### Information provided
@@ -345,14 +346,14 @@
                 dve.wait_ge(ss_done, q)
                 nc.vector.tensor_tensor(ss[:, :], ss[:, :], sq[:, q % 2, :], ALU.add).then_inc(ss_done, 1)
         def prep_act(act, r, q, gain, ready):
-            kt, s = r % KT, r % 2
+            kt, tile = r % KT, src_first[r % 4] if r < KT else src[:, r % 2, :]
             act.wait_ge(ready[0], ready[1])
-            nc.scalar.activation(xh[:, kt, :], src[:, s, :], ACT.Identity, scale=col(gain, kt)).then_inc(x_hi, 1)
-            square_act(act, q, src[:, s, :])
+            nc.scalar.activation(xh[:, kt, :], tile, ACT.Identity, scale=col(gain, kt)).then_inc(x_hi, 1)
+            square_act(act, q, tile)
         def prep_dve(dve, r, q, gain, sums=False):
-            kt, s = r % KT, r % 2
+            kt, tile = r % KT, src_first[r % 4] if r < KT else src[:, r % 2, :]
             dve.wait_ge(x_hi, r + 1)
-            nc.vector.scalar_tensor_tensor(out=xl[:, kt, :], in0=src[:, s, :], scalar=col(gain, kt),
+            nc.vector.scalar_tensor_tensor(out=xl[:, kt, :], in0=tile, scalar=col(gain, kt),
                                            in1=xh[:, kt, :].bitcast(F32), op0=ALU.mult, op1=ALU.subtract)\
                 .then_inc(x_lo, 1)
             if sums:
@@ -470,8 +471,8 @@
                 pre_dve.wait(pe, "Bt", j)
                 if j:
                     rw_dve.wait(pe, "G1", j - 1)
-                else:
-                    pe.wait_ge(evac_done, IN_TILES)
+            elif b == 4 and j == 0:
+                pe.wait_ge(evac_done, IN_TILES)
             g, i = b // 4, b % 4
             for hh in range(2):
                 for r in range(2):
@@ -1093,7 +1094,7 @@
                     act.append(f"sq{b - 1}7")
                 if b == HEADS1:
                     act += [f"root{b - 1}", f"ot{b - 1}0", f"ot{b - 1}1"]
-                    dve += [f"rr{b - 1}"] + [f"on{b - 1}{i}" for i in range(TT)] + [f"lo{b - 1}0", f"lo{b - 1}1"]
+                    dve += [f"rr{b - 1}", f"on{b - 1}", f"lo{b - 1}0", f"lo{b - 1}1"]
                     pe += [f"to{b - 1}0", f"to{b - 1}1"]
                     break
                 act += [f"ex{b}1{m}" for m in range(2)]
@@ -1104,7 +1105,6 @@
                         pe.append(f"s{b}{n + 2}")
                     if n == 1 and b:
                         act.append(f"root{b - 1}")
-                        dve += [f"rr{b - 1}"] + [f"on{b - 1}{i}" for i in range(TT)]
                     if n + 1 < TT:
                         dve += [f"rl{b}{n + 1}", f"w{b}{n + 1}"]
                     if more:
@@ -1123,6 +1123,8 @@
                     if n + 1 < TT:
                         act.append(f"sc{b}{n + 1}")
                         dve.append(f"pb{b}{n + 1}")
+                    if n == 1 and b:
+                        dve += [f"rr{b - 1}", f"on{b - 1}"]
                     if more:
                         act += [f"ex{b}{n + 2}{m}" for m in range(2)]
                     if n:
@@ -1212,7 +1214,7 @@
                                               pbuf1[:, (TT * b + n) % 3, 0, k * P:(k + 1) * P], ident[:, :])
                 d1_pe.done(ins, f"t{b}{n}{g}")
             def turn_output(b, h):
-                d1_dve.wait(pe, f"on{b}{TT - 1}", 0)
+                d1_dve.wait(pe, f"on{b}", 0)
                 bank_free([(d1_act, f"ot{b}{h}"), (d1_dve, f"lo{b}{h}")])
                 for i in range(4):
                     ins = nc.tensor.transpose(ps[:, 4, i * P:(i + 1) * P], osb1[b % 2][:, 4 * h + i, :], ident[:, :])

### Task goal
Copy every line in the data above that has the string "gain" in it.

### Answer to the problem
         def prep_act(act, r, q, gain, ready):
-            nc.scalar.activation(xh[:, kt, :], src[:, s, :], ACT.Identity, scale=col(gain, kt)).then_inc(x_hi, 1)
+            nc.scalar.activation(xh[:, kt, :], tile, ACT.Identity, scale=col(gain, kt)).then_inc(x_hi, 1)
         def prep_dve(dve, r, q, gain, sums=False):
-            nc.vector.scalar_tensor_tensor(out=xl[:, kt, :], in0=src[:, s, :], scalar=col(gain, kt),
+            nc.vector.scalar_tensor_tensor(out=xl[:, kt, :], in0=tile, scalar=col(gain, kt),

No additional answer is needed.